» WHAT IS REQUIRED
Return the whole listing exactly as written.

» DATA SHOWN
-- -- --

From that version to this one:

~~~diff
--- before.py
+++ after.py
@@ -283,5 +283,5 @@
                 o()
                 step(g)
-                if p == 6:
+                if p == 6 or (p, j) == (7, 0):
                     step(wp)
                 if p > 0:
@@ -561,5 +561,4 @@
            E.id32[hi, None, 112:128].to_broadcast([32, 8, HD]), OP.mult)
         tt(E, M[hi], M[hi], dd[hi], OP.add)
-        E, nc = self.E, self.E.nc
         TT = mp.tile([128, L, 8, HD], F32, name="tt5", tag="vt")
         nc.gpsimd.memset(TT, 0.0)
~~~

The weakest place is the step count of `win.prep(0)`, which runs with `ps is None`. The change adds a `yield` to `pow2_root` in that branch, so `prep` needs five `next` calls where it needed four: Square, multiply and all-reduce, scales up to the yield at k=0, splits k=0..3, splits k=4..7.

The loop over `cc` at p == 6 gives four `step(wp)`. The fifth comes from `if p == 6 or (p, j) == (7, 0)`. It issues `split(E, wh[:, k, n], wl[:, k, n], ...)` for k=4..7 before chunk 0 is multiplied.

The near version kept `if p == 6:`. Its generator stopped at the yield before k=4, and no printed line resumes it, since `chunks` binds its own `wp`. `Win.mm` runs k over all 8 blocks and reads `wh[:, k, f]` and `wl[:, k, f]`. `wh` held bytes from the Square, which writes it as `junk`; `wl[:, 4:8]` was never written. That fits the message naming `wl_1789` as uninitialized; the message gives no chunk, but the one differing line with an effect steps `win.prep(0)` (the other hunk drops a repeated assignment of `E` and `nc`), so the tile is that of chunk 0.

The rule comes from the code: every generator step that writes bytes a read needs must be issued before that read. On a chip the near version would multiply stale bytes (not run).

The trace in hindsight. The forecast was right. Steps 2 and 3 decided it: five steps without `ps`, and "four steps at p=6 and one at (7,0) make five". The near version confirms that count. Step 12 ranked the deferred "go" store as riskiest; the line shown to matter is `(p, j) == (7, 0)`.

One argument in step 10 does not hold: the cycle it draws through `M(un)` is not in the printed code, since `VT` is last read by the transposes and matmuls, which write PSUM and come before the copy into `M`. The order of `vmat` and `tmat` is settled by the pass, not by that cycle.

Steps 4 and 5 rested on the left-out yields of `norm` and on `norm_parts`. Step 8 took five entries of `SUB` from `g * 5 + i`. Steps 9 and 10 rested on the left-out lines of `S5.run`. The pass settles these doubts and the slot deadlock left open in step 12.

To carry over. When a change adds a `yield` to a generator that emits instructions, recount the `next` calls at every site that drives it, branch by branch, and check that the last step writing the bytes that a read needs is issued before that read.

-- -- --

» ANSWER TO THIS PROBLEM
From that version to this one:

~~~diff
--- before.py
+++ after.py
@@ -283,5 +283,5 @@
                 o()
                 step(g)
-                if p == 6:
+                if p == 6 or (p, j) == (7, 0):
                     step(wp)
                 if p > 0:
@@ -561,5 +561,4 @@
            E.id32[hi, None, 112:128].to_broadcast([32, 8, HD]), OP.mult)
         tt(E, M[hi], M[hi], dd[hi], OP.add)
-        E, nc = self.E, self.E.nc
         TT = mp.tile([128, L, 8, HD], F32, name="tt5", tag="vt")
         nc.gpsimd.memset(TT, 0.0)
~~~

The weakest place is the step count of `win.prep(0)`, which runs with `ps is None`. The change adds a `yield` to `pow2_root` in that branch, so `prep` needs five `next` calls where it needed four: Square, multiply and all-reduce, scales up to the yield at k=0, splits k=0..3, splits k=4..7.

The loop over `cc` at p == 6 gives four `step(wp)`. The fifth comes from `if p == 6 or (p, j) == (7, 0)`. It issues `split(E, wh[:, k, n], wl[:, k, n], ...)` for k=4..7 before chunk 0 is multiplied.

The near version kept `if p == 6:`. Its generator stopped at the yield before k=4, and no printed line resumes it, since `chunks` binds its own `wp`. `Win.mm` runs k over all 8 blocks and reads `wh[:, k, f]` and `wl[:, k, f]`. `wh` held bytes from the Square, which writes it as `junk`; `wl[:, 4:8]` was never written. That fits the message naming `wl_1789` as uninitialized; the message gives no chunk, but the one differing line with an effect steps `win.prep(0)` (the other hunk drops a repeated assignment of `E` and `nc`), so the tile is that of chunk 0.

The rule comes from the code: every generator step that writes bytes a read needs must be issued before that read. On a chip the near version would multiply stale bytes (not run).

The trace in hindsight. The forecast was right. Steps 2 and 3 decided it: five steps without `ps`, and "four steps at p=6 and one at (7,0) make five". The near version confirms that count. Step 12 ranked the deferred "go" store as riskiest; the line shown to matter is `(p, j) == (7, 0)`.

One argument in step 10 does not hold: the cycle it draws through `M(un)` is not in the printed code, since `VT` is last read by the transposes and matmuls, which write PSUM and come before the copy into `M`. The order of `vmat` and `tmat` is settled by the pass, not by that cycle.

Steps 4 and 5 rested on the left-out yields of `norm` and on `norm_parts`. Step 8 took five entries of `SUB` from `g * 5 + i`. Steps 9 and 10 rested on the left-out lines of `S5.run`. The pass settles these doubts and the slot deadlock left open in step 12.

To carry over. When a change adds a `yield` to a generator that emits instructions, recount the `next` calls at every site that drives it, branch by branch, and check that the last step writing the bytes that a read needs is issued before that read.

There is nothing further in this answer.